▶ _TASK STATEMENT_
In the records below, find the line holding "V = nc.vector" and the line holding "hT[:, k, :], **go)". Set down both, with every line between them, exactly.

##### INFORMATION SUPPLIED

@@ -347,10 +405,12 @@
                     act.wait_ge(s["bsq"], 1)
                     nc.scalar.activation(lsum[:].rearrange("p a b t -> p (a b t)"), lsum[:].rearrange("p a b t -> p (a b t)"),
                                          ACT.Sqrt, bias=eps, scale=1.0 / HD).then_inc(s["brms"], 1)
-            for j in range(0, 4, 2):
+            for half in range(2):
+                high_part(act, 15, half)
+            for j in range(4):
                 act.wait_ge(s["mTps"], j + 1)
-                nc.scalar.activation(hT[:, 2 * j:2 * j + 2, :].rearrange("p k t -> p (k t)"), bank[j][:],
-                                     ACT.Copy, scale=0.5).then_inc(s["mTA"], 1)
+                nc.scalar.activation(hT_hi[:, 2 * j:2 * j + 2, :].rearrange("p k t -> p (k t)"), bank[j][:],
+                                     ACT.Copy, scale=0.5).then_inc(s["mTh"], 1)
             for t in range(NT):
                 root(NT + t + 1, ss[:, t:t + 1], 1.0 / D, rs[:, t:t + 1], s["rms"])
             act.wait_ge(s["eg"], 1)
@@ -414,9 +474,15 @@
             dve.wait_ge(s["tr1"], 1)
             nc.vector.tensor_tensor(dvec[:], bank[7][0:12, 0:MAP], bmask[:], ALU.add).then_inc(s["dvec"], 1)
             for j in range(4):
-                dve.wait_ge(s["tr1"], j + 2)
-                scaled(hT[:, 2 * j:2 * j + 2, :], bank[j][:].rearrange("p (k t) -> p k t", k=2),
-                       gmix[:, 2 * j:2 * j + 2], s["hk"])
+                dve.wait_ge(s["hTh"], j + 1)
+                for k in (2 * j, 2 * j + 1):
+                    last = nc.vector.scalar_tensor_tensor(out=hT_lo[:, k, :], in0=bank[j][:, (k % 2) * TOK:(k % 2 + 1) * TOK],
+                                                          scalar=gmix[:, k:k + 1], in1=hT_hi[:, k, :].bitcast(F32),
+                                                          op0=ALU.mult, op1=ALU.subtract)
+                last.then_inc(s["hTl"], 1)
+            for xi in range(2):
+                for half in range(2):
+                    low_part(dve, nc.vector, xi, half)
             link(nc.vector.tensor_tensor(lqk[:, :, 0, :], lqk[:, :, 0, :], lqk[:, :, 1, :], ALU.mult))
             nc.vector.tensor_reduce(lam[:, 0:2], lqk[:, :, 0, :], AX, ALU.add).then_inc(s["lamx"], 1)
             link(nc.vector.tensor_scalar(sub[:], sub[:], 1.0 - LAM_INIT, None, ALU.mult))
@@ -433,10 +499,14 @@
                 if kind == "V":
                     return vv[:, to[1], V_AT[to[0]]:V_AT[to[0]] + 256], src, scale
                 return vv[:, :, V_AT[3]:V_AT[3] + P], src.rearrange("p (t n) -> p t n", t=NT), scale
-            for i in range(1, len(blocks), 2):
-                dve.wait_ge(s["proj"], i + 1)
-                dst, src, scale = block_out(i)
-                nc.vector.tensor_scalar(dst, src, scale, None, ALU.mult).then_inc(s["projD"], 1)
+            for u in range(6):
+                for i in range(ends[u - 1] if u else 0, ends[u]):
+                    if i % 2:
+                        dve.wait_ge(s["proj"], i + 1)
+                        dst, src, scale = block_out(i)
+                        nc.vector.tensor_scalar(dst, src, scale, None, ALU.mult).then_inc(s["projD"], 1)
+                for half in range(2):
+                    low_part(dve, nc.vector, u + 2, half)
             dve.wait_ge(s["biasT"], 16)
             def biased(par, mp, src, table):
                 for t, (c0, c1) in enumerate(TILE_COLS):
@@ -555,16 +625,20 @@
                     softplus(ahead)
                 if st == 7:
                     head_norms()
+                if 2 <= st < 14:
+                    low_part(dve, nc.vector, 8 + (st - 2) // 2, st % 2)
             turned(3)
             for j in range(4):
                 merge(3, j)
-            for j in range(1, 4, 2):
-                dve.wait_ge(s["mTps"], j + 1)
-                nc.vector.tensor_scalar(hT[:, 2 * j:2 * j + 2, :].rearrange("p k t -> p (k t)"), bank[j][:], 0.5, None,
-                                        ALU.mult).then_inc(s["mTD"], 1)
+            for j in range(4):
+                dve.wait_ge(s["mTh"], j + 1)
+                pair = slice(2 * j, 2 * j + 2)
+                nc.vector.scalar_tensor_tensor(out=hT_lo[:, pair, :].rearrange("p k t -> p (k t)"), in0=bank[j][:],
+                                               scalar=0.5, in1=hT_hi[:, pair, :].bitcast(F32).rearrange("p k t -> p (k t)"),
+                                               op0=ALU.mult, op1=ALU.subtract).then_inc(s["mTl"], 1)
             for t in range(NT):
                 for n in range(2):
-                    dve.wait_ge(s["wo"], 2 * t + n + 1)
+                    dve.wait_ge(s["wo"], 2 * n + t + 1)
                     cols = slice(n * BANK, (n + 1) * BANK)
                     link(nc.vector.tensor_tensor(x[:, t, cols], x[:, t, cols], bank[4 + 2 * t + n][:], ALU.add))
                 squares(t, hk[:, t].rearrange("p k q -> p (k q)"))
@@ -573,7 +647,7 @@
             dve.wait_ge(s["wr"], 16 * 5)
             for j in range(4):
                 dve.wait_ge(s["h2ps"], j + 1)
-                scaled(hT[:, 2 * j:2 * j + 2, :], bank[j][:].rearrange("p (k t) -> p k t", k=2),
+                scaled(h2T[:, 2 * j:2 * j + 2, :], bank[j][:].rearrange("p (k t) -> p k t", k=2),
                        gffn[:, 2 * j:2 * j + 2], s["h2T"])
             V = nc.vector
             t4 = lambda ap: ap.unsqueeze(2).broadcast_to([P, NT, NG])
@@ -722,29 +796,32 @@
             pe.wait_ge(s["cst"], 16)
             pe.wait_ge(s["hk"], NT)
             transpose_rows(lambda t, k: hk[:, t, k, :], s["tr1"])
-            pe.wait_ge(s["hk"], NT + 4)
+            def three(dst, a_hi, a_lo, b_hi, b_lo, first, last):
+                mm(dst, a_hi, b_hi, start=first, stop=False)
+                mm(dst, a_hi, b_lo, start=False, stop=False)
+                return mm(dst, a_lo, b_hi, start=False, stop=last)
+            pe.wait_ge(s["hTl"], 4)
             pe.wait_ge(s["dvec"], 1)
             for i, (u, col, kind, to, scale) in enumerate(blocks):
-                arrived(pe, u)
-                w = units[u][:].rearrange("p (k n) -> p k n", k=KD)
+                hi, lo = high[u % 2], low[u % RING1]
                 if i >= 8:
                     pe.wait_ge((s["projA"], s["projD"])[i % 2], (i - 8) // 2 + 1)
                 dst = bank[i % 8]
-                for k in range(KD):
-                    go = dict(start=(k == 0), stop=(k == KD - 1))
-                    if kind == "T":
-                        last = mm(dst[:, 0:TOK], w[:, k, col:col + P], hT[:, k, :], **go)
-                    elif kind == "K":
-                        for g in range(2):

##########

▶ _SOLUTION TO THIS TASK_
             V = nc.vector
             t4 = lambda ap: ap.unsqueeze(2).broadcast_to([P, NT, NG])
@@ -722,29 +796,32 @@
             pe.wait_ge(s["cst"], 16)
             pe.wait_ge(s["hk"], NT)
             transpose_rows(lambda t, k: hk[:, t, k, :], s["tr1"])
-            pe.wait_ge(s["hk"], NT + 4)
+            def three(dst, a_hi, a_lo, b_hi, b_lo, first, last):
+                mm(dst, a_hi, b_hi, start=first, stop=False)
+                mm(dst, a_hi, b_lo, start=False, stop=False)
+                return mm(dst, a_lo, b_hi, start=False, stop=last)
+            pe.wait_ge(s["hTl"], 4)
             pe.wait_ge(s["dvec"], 1)
             for i, (u, col, kind, to, scale) in enumerate(blocks):
-                arrived(pe, u)
-                w = units[u][:].rearrange("p (k n) -> p k n", k=KD)
+                hi, lo = high[u % 2], low[u % RING1]
                 if i >= 8:
                     pe.wait_ge((s["projA"], s["projD"])[i % 2], (i - 8) // 2 + 1)
                 dst = bank[i % 8]
-                for k in range(KD):
-                    go = dict(start=(k == 0), stop=(k == KD - 1))
-                    if kind == "T":
-                        last = mm(dst[:, 0:TOK], w[:, k, col:col + P], hT[:, k, :], **go)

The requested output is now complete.